Line filter on the word "rsqrt": copy each matching line from the entries.

EXCERPTED RECORDS START

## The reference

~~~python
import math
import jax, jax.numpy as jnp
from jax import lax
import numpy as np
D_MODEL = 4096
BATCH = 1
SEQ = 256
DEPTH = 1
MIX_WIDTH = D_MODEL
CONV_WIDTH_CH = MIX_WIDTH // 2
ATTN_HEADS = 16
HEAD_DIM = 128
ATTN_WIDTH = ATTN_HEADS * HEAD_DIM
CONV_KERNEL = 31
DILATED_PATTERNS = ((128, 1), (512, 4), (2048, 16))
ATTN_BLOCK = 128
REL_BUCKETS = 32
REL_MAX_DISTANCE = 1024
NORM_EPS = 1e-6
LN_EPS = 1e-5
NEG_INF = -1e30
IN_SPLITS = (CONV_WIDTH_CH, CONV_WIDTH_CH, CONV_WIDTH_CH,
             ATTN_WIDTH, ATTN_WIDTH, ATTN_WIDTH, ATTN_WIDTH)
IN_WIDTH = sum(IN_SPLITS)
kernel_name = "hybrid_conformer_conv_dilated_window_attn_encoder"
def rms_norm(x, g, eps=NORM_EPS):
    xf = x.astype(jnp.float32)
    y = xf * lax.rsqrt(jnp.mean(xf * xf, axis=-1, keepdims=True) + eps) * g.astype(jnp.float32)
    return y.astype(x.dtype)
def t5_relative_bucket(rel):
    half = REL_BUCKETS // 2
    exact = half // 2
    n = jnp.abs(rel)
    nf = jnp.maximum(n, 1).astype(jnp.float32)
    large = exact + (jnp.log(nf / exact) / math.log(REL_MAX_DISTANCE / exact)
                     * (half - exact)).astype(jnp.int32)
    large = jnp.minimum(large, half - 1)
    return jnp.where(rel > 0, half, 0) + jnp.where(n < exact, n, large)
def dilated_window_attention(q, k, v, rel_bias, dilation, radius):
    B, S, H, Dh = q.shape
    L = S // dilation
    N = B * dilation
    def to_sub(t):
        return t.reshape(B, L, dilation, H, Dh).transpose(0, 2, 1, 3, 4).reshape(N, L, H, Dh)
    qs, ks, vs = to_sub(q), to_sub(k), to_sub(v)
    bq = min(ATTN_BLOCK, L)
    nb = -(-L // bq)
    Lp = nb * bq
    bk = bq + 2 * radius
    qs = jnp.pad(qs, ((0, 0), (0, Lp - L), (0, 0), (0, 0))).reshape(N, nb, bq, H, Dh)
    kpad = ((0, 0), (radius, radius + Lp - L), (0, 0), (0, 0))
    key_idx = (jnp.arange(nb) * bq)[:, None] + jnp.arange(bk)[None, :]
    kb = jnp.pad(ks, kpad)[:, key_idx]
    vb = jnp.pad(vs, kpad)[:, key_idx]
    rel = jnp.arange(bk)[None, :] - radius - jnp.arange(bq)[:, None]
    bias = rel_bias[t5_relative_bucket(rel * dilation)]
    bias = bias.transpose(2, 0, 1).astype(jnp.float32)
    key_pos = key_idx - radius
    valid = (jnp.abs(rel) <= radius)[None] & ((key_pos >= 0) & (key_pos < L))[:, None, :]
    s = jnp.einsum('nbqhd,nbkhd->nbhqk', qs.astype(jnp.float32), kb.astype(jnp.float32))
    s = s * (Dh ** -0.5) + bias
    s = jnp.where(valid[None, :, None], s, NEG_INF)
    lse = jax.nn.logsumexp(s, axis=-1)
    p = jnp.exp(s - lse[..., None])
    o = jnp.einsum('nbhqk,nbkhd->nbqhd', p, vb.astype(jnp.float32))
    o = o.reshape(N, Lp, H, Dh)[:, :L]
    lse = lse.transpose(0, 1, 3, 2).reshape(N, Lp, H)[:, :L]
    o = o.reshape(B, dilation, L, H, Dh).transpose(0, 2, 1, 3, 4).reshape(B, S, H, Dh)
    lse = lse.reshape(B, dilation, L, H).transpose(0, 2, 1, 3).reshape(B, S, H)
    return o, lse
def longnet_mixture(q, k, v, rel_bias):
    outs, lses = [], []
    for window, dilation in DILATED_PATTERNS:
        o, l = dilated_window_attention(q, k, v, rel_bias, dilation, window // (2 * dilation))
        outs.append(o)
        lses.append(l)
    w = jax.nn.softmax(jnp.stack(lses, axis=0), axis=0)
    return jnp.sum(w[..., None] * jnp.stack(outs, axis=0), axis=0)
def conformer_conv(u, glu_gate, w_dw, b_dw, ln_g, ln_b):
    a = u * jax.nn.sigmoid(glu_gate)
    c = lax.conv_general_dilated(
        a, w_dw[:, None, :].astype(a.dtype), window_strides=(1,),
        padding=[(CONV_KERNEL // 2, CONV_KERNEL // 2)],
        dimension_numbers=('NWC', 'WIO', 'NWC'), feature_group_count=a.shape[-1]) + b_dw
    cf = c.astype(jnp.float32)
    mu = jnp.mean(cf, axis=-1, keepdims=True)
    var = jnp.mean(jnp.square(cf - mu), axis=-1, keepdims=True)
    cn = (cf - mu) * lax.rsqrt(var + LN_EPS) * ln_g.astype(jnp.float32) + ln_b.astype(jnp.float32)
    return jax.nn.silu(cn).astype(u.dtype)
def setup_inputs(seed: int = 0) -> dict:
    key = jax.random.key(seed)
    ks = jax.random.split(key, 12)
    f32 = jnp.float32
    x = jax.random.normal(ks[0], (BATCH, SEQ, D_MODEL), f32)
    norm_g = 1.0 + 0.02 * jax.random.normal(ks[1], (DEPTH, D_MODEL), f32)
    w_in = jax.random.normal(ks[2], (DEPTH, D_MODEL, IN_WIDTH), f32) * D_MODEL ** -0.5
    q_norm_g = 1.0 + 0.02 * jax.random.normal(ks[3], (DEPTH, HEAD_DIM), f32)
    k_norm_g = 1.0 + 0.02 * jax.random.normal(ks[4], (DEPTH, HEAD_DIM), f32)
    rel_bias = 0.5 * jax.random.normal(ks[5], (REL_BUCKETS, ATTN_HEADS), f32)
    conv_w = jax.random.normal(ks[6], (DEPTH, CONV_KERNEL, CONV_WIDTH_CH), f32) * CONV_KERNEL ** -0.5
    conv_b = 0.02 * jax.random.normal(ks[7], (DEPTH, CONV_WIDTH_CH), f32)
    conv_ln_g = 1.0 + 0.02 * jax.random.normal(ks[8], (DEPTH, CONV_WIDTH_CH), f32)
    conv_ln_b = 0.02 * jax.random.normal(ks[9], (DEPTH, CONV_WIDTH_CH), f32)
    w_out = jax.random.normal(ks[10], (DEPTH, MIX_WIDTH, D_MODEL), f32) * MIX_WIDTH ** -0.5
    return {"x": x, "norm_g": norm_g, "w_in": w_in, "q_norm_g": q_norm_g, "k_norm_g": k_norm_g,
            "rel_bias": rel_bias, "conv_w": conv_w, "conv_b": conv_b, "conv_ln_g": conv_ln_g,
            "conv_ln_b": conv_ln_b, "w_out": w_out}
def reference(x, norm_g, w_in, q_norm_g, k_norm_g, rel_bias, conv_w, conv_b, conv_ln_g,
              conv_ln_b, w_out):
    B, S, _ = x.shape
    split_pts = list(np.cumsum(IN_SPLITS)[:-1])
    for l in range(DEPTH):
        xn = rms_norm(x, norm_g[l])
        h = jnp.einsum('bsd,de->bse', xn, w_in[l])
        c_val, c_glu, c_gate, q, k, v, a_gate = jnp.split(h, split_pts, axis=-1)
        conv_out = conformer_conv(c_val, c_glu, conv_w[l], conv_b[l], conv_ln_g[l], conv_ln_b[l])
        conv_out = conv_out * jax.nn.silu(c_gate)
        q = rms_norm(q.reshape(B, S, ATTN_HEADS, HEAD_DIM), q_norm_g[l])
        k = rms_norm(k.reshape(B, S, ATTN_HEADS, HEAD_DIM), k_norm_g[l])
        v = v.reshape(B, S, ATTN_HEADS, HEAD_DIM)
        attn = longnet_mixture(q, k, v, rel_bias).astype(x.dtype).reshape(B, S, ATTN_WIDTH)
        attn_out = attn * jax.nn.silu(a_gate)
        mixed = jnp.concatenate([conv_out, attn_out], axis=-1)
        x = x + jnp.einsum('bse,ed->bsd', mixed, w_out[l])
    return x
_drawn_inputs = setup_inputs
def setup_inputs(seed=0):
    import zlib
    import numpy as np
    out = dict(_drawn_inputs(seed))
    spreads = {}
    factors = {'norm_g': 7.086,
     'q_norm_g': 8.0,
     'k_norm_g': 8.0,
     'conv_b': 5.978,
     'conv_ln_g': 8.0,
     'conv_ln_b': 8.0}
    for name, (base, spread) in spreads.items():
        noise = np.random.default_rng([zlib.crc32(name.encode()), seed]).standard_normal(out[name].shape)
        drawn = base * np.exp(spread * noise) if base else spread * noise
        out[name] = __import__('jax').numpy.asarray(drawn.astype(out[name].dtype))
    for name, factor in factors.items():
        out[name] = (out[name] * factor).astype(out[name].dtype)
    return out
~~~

EXCERPTED RECORDS END

**EXERCISE ANSWER**
    y = xf * lax.rsqrt(jnp.mean(xf * xf, axis=-1, keepdims=True) + eps) * g.astype(jnp.float32)
    cn = (cf - mu) * lax.rsqrt(var + LN_EPS) * ln_g.astype(jnp.float32) + ln_b.astype(jnp.float32)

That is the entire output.